─── STUDY MATERIAL

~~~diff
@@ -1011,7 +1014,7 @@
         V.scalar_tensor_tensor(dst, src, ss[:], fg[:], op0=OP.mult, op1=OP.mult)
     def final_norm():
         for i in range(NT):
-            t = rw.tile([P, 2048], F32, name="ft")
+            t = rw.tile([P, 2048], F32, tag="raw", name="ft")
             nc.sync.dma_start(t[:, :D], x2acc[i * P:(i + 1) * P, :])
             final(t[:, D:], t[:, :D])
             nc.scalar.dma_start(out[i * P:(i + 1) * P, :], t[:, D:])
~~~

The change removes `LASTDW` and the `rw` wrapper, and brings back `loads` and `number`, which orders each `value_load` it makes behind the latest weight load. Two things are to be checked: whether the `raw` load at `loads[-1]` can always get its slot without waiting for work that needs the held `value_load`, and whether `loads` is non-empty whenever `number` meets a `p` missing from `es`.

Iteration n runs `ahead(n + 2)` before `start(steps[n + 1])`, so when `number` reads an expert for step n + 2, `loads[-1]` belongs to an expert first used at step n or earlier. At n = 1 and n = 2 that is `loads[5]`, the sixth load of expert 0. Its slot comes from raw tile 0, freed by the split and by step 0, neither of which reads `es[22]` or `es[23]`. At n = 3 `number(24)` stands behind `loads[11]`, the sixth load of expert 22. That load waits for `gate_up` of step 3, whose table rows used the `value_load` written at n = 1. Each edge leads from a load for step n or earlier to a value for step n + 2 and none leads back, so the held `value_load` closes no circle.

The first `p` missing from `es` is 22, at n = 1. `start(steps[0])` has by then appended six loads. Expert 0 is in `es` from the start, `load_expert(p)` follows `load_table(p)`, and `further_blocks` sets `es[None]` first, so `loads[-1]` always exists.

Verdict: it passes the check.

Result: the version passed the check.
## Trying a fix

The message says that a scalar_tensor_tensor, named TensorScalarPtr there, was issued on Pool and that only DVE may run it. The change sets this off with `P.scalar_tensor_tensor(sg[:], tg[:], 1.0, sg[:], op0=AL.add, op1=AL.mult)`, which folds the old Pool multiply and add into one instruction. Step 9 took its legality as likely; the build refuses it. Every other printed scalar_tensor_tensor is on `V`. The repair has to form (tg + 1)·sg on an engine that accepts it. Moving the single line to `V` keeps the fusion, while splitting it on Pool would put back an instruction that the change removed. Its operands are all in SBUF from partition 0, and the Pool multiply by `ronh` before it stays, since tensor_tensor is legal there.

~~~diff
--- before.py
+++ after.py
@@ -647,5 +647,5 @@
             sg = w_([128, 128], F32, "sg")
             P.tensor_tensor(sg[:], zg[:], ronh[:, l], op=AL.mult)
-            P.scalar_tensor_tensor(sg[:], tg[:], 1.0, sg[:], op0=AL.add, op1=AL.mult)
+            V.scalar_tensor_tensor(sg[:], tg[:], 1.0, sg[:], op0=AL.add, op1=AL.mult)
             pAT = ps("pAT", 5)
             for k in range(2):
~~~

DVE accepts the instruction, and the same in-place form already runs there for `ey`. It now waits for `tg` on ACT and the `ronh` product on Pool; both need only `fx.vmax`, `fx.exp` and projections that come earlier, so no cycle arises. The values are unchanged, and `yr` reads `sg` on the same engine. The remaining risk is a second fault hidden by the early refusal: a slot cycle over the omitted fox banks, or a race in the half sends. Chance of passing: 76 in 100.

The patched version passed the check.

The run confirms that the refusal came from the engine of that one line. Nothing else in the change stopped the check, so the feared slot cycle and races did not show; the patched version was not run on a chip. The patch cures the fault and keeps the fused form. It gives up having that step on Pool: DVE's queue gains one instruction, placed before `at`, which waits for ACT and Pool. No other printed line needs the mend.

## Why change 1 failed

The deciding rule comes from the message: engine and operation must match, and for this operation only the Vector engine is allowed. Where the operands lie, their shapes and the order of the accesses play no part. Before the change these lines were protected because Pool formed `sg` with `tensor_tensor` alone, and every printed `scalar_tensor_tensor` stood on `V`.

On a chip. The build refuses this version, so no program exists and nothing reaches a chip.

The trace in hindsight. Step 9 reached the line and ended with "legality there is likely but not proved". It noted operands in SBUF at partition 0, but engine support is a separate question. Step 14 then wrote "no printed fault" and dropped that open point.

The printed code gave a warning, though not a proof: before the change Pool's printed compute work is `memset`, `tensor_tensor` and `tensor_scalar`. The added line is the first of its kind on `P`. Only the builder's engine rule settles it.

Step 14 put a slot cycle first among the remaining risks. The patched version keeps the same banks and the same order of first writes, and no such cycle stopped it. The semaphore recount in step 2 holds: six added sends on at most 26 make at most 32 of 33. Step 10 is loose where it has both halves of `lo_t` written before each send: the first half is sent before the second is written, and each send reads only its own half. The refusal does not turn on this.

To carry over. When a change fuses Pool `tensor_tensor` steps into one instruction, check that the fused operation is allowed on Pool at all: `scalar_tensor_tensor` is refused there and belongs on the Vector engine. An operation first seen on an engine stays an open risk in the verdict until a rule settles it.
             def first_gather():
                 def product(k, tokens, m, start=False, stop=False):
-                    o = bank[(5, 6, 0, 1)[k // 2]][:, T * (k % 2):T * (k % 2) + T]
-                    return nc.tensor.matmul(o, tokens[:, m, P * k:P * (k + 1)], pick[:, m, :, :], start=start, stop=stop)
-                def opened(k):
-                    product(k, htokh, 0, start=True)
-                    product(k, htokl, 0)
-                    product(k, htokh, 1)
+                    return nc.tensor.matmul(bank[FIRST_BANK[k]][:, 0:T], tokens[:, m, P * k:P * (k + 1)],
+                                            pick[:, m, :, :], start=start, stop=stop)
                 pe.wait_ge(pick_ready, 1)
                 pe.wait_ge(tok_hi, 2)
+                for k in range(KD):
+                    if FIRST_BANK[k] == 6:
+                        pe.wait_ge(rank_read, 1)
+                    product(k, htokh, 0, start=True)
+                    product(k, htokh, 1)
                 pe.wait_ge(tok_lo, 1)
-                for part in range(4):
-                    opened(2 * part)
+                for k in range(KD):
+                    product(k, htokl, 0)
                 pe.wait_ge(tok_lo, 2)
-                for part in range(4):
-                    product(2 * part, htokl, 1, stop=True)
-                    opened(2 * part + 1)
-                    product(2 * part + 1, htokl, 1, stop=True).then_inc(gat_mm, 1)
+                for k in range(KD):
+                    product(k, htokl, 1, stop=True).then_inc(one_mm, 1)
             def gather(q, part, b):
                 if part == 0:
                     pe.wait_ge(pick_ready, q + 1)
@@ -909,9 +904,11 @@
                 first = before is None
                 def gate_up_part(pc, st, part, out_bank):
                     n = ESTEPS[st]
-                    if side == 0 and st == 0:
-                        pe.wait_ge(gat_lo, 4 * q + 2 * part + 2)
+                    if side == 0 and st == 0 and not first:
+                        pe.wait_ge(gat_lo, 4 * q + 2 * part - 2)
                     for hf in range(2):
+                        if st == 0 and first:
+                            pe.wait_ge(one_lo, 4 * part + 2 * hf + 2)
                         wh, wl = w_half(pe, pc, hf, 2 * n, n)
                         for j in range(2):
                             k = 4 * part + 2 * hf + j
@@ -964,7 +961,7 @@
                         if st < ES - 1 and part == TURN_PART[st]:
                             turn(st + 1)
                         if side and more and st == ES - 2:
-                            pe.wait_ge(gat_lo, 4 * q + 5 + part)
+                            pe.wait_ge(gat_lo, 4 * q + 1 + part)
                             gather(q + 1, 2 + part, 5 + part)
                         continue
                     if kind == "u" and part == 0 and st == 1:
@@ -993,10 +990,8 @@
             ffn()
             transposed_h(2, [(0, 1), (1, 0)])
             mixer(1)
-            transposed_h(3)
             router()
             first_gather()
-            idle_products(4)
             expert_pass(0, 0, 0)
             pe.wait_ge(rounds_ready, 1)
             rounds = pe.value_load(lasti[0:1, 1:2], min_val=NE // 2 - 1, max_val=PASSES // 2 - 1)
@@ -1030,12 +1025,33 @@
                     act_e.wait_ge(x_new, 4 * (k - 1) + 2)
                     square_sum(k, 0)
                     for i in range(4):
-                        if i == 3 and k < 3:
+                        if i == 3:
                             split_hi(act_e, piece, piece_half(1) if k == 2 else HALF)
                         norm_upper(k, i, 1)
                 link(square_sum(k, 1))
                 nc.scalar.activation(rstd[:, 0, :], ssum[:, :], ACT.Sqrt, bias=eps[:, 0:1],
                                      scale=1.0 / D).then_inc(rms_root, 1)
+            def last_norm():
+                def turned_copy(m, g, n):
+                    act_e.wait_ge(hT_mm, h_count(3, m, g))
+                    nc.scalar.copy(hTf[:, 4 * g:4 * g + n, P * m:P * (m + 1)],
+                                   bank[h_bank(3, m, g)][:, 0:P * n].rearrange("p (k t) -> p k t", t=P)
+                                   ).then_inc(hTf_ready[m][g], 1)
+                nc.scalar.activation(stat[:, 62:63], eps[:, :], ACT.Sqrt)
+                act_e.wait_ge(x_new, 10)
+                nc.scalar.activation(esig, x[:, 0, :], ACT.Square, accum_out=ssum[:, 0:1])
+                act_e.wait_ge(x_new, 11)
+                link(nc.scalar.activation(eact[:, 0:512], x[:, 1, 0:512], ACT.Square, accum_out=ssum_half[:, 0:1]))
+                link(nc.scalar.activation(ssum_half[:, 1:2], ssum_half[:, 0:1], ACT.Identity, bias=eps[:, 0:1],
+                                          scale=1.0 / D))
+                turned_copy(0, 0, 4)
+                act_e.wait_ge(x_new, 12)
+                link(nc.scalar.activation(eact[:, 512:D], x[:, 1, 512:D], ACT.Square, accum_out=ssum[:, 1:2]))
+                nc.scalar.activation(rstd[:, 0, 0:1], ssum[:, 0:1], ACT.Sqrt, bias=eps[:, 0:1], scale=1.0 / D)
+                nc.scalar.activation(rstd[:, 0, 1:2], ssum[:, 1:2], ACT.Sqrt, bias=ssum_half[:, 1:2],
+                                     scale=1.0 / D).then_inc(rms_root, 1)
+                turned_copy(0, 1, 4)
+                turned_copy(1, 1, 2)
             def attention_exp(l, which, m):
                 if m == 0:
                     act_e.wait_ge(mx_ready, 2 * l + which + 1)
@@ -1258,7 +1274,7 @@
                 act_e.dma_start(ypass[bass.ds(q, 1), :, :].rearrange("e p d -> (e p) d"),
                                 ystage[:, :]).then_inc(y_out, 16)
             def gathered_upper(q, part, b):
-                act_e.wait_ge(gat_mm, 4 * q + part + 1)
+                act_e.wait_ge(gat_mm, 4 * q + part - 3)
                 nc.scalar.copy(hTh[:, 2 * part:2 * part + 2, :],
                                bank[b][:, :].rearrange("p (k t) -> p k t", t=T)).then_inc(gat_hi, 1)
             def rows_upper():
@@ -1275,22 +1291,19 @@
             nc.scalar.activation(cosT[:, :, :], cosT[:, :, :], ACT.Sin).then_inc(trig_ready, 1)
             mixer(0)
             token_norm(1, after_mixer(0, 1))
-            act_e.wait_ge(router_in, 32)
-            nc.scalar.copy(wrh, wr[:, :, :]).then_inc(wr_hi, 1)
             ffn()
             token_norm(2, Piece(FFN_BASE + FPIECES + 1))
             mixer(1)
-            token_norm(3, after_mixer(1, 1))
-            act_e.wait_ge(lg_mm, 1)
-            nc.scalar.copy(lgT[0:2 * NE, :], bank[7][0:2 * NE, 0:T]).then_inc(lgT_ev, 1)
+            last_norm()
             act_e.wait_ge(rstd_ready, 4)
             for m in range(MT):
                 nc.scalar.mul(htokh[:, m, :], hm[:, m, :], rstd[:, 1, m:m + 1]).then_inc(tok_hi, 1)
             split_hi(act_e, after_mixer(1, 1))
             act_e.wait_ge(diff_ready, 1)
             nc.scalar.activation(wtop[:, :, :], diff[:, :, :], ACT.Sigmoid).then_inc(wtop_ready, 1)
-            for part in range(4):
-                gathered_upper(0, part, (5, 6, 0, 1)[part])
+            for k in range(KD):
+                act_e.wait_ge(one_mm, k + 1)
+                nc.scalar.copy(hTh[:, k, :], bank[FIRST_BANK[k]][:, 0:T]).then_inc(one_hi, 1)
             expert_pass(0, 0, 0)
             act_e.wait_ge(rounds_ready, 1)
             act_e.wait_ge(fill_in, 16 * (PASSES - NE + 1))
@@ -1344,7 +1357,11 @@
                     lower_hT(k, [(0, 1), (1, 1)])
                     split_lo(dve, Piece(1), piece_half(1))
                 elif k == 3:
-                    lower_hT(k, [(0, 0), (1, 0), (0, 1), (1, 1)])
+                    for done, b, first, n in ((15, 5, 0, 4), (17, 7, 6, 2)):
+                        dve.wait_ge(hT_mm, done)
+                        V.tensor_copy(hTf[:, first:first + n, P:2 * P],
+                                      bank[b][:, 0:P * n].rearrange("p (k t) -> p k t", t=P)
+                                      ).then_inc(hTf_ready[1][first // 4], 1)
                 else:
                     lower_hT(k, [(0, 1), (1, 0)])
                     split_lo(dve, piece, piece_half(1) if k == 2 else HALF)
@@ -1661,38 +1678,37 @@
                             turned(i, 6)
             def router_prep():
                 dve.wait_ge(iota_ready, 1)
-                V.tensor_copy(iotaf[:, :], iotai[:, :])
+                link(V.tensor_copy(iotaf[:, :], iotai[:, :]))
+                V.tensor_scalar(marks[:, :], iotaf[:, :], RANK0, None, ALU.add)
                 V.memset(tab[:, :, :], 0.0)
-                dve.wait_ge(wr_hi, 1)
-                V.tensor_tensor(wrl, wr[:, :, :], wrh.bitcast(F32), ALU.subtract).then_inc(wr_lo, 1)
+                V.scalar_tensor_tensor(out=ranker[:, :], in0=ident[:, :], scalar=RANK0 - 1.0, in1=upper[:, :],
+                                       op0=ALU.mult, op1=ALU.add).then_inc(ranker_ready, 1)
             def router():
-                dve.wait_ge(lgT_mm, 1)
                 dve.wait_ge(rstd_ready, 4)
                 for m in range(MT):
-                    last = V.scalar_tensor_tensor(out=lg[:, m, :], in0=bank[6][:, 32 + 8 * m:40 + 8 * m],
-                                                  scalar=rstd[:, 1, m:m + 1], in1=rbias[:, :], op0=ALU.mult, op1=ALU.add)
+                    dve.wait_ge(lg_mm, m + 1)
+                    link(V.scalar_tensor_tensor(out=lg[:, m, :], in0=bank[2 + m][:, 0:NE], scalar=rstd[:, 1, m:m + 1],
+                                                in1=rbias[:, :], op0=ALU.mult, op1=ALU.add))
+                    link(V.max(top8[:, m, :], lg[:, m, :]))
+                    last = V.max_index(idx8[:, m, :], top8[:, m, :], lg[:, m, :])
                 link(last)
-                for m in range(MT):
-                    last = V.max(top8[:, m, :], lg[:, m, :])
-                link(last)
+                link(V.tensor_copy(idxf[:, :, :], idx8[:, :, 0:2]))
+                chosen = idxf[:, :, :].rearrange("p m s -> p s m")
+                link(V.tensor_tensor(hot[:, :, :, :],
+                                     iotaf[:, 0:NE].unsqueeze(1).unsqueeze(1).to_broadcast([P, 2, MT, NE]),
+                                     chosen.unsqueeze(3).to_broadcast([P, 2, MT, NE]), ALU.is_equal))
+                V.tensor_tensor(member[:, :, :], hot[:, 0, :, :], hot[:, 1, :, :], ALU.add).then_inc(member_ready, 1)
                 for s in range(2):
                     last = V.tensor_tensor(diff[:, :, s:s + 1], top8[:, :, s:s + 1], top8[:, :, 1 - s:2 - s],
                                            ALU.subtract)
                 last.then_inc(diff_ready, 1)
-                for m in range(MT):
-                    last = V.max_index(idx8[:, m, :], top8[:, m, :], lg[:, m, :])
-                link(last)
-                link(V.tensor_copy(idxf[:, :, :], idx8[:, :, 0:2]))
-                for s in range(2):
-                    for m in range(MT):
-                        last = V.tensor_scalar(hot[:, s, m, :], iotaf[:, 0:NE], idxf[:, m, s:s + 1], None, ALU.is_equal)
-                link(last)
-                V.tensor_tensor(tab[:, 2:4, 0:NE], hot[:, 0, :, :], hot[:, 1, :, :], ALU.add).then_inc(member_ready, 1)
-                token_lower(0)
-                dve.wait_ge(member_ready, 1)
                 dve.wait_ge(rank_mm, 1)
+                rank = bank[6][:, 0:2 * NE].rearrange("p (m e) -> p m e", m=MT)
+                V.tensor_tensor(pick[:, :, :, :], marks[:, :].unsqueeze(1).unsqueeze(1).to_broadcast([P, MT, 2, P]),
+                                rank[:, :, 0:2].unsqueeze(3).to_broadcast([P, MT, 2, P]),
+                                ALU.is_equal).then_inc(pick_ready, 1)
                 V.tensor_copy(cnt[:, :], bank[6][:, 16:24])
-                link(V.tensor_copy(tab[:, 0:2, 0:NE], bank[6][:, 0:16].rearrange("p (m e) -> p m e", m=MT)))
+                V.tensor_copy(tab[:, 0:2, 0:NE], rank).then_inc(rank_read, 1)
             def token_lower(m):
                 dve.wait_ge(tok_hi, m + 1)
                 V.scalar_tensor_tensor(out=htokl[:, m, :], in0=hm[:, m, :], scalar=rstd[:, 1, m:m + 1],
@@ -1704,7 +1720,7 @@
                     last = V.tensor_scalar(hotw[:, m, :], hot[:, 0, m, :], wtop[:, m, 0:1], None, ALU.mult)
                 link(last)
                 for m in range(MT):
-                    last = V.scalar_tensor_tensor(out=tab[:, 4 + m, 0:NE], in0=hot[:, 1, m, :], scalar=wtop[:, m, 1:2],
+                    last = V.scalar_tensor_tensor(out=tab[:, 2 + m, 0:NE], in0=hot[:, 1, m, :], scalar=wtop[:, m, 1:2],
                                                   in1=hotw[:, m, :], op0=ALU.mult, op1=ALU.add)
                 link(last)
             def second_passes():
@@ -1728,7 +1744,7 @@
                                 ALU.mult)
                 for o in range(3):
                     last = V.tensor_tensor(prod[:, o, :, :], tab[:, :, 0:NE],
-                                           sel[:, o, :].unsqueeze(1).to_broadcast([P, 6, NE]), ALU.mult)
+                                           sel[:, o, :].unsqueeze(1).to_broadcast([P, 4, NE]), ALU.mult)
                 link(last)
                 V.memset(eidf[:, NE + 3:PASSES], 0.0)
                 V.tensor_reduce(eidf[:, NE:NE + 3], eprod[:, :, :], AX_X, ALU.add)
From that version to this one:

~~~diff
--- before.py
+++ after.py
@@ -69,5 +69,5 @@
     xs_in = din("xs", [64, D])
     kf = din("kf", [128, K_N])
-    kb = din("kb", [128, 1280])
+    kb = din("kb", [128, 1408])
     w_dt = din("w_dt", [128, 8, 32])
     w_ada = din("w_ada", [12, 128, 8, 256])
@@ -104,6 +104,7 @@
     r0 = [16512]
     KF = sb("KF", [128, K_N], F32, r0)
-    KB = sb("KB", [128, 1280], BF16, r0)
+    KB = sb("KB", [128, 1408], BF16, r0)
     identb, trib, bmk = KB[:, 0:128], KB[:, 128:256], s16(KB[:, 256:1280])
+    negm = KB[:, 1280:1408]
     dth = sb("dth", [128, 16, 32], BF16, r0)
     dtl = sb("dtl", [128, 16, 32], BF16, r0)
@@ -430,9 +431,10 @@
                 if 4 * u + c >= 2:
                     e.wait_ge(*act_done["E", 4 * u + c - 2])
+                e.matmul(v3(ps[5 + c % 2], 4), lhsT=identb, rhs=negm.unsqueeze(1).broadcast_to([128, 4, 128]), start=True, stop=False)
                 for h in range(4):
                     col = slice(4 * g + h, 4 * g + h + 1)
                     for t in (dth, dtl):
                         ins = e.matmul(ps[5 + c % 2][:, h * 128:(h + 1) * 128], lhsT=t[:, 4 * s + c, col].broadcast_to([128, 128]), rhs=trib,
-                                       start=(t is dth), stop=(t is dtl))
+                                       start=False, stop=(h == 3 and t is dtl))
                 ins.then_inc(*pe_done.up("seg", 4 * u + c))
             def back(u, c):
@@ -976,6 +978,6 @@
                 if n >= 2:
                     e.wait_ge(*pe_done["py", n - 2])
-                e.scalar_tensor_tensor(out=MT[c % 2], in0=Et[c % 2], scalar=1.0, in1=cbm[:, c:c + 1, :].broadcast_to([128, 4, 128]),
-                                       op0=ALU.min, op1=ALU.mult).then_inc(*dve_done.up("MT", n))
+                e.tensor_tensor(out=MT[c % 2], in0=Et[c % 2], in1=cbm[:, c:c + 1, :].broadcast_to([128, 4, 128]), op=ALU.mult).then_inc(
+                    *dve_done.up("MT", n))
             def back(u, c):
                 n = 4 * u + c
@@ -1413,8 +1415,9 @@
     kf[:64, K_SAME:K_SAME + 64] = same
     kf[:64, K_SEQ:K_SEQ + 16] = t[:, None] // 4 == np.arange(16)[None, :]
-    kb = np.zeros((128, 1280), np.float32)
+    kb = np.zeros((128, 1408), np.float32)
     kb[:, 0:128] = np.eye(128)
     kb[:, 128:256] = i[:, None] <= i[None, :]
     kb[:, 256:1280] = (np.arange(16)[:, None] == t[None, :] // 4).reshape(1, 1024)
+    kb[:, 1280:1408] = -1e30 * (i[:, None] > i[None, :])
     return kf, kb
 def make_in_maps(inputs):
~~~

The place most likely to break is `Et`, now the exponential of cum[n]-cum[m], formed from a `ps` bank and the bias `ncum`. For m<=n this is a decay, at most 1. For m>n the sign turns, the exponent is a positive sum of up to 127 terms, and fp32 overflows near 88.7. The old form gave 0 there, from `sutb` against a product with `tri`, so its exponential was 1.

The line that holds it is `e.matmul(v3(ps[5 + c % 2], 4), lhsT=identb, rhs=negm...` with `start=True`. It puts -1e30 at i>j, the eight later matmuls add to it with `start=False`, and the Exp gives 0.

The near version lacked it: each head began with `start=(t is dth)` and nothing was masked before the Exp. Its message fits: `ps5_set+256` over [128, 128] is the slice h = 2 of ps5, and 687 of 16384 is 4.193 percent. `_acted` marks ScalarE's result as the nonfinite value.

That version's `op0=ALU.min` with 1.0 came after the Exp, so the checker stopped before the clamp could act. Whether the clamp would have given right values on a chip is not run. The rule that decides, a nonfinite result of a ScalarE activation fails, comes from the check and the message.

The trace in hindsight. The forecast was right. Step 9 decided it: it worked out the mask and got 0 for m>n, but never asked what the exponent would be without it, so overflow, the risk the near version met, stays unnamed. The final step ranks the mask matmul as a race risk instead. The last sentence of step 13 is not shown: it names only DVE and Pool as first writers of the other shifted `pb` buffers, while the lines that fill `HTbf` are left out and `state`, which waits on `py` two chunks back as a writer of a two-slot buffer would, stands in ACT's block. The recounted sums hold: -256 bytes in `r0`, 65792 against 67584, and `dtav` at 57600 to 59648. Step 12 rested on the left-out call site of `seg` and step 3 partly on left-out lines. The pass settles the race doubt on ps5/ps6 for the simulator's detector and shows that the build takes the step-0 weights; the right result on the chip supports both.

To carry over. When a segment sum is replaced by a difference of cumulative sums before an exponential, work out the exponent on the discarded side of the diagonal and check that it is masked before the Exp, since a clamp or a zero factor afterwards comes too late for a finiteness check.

──────

◆ EXERCISE ◆
What you give back should be exactly the lines of the data above from the line with "-430,9 +431,10 @@" through the line with "kb[:, 128:256] = i[:, None]", both of those included, and nothing more.

◆ COMPLETED TASK ◆
@@ -430,9 +431,10 @@
                 if 4 * u + c >= 2:
                     e.wait_ge(*act_done["E", 4 * u + c - 2])
+                e.matmul(v3(ps[5 + c % 2], 4), lhsT=identb, rhs=negm.unsqueeze(1).broadcast_to([128, 4, 128]), start=True, stop=False)
                 for h in range(4):
                     col = slice(4 * g + h, 4 * g + h + 1)
                     for t in (dth, dtl):
                         ins = e.matmul(ps[5 + c % 2][:, h * 128:(h + 1) * 128], lhsT=t[:, 4 * s + c, col].broadcast_to([128, 128]), rhs=trib,
-                                       start=(t is dth), stop=(t is dtl))
+                                       start=False, stop=(h == 3 and t is dtl))
                 ins.then_inc(*pe_done.up("seg", 4 * u + c))
             def back(u, c):
@@ -976,6 +978,6 @@
                 if n >= 2:
                     e.wait_ge(*pe_done["py", n - 2])
-                e.scalar_tensor_tensor(out=MT[c % 2], in0=Et[c % 2], scalar=1.0, in1=cbm[:, c:c + 1, :].broadcast_to([128, 4, 128]),
-                                       op0=ALU.min, op1=ALU.mult).then_inc(*dve_done.up("MT", n))
+                e.tensor_tensor(out=MT[c % 2], in0=Et[c % 2], in1=cbm[:, c:c + 1, :].broadcast_to([128, 4, 128]), op=ALU.mult).then_inc(
+                    *dve_done.up("MT", n))
             def back(u, c):
                 n = 4 * u + c
@@ -1413,8 +1415,9 @@
     kf[:64, K_SAME:K_SAME + 64] = same
     kf[:64, K_SEQ:K_SEQ + 16] = t[:, None] // 4 == np.arange(16)[None, :]
-    kb = np.zeros((128, 1280), np.float32)
+    kb = np.zeros((128, 1408), np.float32)
     kb[:, 0:128] = np.eye(128)
     kb[:, 128:256] = i[:, None] <= i[None, :]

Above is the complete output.